■ THE PROBLEM ■
Please return every line in the entries below with the word "into" in it.
---------- SOURCE RECORDS ----------
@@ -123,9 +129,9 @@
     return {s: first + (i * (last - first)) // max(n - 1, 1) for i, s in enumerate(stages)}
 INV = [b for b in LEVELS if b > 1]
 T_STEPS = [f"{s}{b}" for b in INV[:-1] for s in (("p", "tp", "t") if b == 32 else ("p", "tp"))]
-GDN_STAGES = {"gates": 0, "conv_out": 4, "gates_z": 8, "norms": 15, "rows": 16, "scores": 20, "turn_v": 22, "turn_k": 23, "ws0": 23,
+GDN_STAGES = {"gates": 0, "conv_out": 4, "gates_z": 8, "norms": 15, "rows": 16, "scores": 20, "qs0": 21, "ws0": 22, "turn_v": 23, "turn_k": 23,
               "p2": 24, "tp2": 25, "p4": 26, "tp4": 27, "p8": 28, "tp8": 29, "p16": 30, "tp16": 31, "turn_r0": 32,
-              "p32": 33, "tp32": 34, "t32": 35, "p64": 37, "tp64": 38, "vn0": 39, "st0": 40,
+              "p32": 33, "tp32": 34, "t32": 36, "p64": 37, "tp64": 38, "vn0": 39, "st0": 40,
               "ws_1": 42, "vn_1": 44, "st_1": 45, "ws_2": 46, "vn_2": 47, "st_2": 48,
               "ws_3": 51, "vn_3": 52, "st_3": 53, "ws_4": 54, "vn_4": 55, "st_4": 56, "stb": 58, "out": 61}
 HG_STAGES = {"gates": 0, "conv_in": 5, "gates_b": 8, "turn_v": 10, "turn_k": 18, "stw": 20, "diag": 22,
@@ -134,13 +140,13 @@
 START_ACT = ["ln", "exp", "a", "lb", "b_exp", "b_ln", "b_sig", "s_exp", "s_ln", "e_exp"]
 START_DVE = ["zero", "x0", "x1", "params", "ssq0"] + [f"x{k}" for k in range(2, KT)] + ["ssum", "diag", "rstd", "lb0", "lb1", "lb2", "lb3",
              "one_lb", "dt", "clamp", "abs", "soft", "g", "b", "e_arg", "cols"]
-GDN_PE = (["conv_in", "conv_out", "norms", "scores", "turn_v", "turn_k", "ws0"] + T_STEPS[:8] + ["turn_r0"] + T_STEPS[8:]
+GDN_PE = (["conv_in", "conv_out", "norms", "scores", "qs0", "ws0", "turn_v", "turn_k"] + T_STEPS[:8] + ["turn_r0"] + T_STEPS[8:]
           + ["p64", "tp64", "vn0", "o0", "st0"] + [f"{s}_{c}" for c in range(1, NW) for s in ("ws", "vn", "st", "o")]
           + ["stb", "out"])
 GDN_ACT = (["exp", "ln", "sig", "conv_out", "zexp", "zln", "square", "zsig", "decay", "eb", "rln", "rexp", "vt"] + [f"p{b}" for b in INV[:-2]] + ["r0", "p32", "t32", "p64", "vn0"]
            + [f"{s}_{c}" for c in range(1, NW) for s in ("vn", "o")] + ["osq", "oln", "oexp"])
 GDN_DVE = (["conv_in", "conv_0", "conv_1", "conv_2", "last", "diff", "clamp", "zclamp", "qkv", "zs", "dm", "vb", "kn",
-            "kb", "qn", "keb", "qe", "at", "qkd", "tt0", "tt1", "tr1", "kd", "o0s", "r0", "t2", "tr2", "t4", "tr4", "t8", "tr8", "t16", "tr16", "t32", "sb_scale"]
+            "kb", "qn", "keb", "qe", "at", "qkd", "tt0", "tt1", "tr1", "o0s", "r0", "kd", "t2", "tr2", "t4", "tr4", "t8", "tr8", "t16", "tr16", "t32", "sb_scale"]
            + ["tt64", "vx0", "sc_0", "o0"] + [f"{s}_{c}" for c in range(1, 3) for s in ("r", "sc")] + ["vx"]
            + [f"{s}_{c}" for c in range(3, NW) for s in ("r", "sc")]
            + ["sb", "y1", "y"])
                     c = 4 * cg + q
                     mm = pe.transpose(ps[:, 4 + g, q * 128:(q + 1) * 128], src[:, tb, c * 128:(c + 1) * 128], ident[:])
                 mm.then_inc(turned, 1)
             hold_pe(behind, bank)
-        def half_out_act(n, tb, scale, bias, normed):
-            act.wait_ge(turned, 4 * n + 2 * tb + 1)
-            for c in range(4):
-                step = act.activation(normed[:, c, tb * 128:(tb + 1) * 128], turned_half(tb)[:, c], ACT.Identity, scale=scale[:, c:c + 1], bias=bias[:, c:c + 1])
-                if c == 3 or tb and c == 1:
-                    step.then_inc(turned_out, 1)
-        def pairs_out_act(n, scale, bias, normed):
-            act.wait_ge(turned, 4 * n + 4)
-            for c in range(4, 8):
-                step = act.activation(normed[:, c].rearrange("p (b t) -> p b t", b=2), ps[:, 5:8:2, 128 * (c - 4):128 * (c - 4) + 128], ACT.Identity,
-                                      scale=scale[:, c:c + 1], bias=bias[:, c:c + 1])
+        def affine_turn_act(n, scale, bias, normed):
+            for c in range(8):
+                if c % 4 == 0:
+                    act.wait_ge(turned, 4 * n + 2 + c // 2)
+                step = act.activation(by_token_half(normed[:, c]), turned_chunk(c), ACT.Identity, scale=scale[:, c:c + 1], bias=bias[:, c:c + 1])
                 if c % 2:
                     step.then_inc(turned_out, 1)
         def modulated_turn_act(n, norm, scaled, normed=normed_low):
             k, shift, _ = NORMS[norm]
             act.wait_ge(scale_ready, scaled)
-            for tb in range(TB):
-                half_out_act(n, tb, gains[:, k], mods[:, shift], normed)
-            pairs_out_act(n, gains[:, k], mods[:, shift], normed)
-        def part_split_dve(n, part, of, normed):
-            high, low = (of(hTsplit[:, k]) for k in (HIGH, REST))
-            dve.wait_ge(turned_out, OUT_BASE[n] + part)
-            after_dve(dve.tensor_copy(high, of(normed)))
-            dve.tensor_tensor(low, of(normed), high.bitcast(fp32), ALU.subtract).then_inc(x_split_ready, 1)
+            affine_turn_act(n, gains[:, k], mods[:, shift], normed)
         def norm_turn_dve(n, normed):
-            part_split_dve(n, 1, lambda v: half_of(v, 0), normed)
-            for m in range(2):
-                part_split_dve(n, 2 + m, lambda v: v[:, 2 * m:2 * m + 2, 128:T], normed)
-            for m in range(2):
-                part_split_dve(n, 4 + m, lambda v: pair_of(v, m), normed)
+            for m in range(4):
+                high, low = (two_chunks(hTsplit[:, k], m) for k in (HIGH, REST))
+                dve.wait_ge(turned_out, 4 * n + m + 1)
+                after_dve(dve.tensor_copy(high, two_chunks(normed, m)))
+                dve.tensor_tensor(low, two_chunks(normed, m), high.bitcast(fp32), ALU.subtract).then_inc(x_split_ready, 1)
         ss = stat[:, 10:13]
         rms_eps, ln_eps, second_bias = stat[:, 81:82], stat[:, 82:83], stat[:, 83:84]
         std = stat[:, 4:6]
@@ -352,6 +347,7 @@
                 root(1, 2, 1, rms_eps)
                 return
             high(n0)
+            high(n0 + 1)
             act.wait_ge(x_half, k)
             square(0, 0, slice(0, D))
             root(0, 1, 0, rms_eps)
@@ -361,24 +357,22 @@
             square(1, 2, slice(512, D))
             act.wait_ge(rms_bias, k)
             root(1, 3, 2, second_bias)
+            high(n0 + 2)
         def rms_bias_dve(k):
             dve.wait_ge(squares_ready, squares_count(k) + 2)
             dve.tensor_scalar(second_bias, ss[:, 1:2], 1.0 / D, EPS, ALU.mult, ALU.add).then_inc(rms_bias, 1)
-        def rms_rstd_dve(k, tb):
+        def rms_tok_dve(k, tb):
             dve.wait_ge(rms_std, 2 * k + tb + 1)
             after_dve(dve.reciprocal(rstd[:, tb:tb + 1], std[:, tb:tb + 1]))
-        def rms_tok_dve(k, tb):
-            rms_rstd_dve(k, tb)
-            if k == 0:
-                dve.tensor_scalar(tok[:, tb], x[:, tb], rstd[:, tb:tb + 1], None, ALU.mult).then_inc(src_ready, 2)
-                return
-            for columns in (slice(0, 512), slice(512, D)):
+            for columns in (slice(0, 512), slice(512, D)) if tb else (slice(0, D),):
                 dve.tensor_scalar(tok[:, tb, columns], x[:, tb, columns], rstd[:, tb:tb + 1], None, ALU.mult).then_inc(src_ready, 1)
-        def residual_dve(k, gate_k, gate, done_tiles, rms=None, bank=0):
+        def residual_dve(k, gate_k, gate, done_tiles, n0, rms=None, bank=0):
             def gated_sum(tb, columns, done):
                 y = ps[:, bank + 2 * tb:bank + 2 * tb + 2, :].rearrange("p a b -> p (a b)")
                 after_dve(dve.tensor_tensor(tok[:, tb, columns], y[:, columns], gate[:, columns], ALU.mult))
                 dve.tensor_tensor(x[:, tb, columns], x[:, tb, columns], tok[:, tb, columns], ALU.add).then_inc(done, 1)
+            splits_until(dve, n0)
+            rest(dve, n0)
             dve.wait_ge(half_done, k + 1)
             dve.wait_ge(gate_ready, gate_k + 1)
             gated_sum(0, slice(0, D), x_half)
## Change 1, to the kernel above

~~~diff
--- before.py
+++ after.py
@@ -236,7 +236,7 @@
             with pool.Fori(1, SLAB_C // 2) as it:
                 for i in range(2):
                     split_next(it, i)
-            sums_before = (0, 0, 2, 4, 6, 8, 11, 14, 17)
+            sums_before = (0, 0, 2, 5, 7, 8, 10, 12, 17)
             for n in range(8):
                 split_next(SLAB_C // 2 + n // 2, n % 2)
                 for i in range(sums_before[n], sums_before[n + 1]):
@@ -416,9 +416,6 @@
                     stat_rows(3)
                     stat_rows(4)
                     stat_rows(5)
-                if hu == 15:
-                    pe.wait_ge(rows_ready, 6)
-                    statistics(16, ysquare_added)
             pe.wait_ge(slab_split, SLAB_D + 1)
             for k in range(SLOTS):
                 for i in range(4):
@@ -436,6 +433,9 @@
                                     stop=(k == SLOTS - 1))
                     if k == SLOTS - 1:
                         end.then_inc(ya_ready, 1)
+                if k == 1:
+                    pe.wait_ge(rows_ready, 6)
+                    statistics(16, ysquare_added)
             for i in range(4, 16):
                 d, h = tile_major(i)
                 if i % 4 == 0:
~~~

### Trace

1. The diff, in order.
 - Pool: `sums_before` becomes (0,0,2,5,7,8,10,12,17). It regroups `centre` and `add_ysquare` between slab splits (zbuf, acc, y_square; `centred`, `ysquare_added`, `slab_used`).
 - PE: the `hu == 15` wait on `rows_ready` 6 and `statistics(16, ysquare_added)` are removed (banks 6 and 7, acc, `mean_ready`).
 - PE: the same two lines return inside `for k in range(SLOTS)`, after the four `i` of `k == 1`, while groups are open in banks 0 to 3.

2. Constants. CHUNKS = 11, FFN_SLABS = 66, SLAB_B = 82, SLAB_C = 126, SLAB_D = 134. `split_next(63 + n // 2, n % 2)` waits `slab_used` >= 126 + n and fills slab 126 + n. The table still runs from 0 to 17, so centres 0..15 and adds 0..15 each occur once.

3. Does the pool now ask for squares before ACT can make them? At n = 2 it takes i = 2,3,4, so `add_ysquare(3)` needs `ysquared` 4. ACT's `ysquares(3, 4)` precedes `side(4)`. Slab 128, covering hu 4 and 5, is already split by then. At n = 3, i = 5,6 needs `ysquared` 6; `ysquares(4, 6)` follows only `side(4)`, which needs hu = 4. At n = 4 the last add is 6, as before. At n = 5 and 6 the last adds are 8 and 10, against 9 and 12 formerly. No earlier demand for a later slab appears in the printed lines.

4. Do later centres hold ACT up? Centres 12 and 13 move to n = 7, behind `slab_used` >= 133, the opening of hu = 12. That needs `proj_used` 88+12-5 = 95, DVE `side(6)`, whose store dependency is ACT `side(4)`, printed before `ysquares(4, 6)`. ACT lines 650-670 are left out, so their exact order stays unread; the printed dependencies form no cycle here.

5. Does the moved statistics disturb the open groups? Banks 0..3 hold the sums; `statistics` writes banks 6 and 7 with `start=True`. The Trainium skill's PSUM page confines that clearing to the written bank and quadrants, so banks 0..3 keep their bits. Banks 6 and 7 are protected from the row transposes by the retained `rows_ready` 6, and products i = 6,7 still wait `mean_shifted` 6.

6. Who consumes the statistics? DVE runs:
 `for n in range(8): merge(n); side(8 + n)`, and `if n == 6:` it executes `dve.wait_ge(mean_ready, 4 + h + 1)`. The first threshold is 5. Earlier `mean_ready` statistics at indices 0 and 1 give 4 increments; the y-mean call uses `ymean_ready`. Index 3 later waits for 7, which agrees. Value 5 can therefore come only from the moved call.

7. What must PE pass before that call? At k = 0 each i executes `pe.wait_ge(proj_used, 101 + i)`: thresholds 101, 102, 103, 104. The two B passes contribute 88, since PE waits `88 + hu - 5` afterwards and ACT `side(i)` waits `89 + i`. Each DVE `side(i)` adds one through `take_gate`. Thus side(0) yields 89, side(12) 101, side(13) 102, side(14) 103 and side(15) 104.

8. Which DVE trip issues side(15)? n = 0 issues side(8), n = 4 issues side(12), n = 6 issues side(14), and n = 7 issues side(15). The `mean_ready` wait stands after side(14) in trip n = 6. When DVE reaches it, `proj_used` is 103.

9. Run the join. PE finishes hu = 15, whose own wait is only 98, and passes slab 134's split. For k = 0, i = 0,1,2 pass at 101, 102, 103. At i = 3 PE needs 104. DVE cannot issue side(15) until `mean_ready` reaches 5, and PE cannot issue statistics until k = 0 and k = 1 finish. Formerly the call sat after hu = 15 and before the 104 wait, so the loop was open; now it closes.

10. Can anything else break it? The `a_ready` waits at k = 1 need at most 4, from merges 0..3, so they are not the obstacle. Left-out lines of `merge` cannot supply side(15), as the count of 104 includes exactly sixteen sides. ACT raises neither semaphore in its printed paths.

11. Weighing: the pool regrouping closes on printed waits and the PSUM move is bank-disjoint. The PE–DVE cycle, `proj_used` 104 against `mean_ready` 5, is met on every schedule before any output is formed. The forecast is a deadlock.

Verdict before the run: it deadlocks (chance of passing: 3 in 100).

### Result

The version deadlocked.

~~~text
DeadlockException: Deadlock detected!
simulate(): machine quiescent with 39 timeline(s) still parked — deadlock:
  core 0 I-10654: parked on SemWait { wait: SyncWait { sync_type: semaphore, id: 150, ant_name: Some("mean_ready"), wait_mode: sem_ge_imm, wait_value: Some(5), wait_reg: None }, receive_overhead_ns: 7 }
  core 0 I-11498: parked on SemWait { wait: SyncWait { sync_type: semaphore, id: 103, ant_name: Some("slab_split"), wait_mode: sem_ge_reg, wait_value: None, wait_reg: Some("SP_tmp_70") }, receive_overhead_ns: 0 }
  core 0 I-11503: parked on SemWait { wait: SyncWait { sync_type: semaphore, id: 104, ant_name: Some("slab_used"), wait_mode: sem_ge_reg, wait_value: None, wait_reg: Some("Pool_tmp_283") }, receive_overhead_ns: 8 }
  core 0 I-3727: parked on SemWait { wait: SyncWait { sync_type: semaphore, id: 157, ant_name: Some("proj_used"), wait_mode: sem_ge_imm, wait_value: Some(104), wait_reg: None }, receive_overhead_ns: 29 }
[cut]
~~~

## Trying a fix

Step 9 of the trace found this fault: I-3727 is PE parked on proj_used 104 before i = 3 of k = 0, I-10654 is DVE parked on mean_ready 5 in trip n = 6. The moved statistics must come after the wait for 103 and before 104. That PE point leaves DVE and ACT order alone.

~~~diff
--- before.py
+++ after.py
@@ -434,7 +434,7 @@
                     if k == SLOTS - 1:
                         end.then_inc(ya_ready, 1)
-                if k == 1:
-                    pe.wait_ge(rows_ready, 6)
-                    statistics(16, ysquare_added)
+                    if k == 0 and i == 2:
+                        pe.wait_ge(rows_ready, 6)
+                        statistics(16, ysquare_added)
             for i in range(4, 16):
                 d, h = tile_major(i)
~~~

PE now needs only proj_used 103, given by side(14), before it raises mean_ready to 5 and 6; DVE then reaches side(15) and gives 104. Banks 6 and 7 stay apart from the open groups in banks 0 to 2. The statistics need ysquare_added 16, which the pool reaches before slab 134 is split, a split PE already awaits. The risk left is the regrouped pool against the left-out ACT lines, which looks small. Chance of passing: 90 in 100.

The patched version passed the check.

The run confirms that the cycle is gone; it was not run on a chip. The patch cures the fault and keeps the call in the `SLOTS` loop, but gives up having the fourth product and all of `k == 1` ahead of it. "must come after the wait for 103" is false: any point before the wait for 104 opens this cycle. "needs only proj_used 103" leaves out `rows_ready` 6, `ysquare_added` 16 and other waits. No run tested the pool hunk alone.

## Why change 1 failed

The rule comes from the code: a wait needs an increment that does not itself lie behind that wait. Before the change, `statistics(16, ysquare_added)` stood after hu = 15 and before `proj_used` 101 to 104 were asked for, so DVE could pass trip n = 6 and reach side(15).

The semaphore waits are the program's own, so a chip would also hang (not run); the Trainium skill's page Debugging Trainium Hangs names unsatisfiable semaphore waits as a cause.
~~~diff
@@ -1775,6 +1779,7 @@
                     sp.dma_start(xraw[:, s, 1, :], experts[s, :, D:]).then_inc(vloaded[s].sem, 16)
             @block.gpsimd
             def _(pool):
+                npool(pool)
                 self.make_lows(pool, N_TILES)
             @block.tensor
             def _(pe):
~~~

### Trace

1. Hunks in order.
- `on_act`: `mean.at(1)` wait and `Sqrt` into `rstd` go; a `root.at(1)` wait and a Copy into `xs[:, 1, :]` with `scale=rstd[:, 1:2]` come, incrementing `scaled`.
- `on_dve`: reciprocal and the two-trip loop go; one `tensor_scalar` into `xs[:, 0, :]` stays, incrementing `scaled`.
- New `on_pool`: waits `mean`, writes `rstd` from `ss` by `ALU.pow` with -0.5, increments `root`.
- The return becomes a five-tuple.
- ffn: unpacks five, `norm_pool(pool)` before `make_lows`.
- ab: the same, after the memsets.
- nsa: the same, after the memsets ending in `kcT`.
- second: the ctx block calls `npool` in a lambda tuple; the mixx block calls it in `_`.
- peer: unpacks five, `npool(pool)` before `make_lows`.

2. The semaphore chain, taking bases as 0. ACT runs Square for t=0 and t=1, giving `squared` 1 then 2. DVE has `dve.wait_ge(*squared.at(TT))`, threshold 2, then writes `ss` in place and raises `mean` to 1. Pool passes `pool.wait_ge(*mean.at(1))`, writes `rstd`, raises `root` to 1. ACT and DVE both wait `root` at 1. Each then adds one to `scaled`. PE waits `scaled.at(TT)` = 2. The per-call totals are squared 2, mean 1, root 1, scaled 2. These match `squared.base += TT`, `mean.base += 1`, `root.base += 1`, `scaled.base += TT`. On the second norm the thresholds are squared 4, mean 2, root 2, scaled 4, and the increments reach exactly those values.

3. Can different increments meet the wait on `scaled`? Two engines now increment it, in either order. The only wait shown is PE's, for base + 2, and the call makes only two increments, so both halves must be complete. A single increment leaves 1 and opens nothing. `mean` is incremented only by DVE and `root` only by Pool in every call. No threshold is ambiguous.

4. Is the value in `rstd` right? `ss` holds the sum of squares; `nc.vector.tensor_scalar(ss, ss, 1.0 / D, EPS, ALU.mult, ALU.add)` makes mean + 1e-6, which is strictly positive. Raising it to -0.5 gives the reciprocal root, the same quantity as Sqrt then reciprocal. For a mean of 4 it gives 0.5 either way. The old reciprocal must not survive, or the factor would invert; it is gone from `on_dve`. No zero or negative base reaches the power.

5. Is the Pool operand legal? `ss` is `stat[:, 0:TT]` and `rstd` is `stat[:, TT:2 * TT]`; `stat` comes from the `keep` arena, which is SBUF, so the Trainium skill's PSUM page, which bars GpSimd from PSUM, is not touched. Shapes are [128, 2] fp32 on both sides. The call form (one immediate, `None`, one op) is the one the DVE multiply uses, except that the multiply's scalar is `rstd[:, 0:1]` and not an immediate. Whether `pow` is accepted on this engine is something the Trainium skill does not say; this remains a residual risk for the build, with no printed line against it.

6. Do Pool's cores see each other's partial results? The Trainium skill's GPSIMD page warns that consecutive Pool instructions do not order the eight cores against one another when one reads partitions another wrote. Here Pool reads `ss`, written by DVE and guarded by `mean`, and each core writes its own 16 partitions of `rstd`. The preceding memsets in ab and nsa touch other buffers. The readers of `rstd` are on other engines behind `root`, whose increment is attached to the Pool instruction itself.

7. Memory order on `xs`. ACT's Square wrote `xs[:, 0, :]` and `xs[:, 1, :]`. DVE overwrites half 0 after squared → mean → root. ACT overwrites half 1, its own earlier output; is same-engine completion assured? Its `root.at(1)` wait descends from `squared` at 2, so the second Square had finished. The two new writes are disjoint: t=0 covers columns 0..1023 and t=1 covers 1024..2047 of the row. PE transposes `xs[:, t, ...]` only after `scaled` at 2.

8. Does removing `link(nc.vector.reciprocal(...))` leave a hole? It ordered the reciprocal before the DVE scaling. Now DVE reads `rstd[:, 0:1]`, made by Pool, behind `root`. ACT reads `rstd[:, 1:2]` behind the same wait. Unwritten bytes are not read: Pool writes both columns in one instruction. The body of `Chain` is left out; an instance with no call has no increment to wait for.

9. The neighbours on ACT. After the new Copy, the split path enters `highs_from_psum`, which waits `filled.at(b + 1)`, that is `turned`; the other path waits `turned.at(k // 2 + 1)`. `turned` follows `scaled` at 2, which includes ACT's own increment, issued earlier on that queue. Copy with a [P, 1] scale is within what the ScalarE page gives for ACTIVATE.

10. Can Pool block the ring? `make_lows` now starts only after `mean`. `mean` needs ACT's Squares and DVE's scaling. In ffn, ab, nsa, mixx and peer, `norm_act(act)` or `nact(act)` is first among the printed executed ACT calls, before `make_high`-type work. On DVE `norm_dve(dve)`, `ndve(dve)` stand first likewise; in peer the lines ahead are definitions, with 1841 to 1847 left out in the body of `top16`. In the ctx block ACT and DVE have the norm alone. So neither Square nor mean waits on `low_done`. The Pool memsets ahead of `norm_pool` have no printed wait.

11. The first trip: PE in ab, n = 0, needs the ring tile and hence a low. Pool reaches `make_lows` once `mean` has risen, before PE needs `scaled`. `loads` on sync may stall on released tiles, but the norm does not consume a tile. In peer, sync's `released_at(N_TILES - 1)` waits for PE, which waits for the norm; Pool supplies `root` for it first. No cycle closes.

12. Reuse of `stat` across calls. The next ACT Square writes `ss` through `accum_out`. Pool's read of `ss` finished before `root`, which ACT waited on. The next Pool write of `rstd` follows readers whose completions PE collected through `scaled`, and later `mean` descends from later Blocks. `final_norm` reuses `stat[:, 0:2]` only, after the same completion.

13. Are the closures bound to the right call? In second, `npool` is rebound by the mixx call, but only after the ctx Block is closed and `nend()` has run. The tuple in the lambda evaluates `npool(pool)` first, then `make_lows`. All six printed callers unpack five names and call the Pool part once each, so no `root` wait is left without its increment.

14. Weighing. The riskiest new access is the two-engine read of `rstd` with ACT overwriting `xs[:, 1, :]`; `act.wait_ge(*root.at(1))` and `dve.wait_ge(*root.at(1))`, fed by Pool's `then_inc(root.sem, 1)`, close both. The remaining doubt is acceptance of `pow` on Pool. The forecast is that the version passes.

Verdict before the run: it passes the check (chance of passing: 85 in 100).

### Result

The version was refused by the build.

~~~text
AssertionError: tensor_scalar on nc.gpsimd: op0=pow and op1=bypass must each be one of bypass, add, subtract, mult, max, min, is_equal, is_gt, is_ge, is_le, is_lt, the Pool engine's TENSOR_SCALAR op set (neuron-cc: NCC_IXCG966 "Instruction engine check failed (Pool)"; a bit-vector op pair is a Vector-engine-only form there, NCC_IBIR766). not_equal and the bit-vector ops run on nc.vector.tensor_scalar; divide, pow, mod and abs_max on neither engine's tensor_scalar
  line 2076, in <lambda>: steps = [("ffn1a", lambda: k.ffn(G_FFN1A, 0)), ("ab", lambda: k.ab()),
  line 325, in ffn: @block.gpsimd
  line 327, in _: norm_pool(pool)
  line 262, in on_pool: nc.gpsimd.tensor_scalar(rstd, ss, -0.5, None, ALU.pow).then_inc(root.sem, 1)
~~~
----------
■ EXPECTED OUTPUT ■
- `on_act`: `mean.at(1)` wait and `Sqrt` into `rstd` go; a `root.at(1)` wait and a Copy into `xs[:, 1, :]` with `scale=rstd[:, 1:2]` come, incrementing `scaled`.
- `on_dve`: reciprocal and the two-trip loop go; one `tensor_scalar` into `xs[:, 0, :]` stays, incrementing `scaled`.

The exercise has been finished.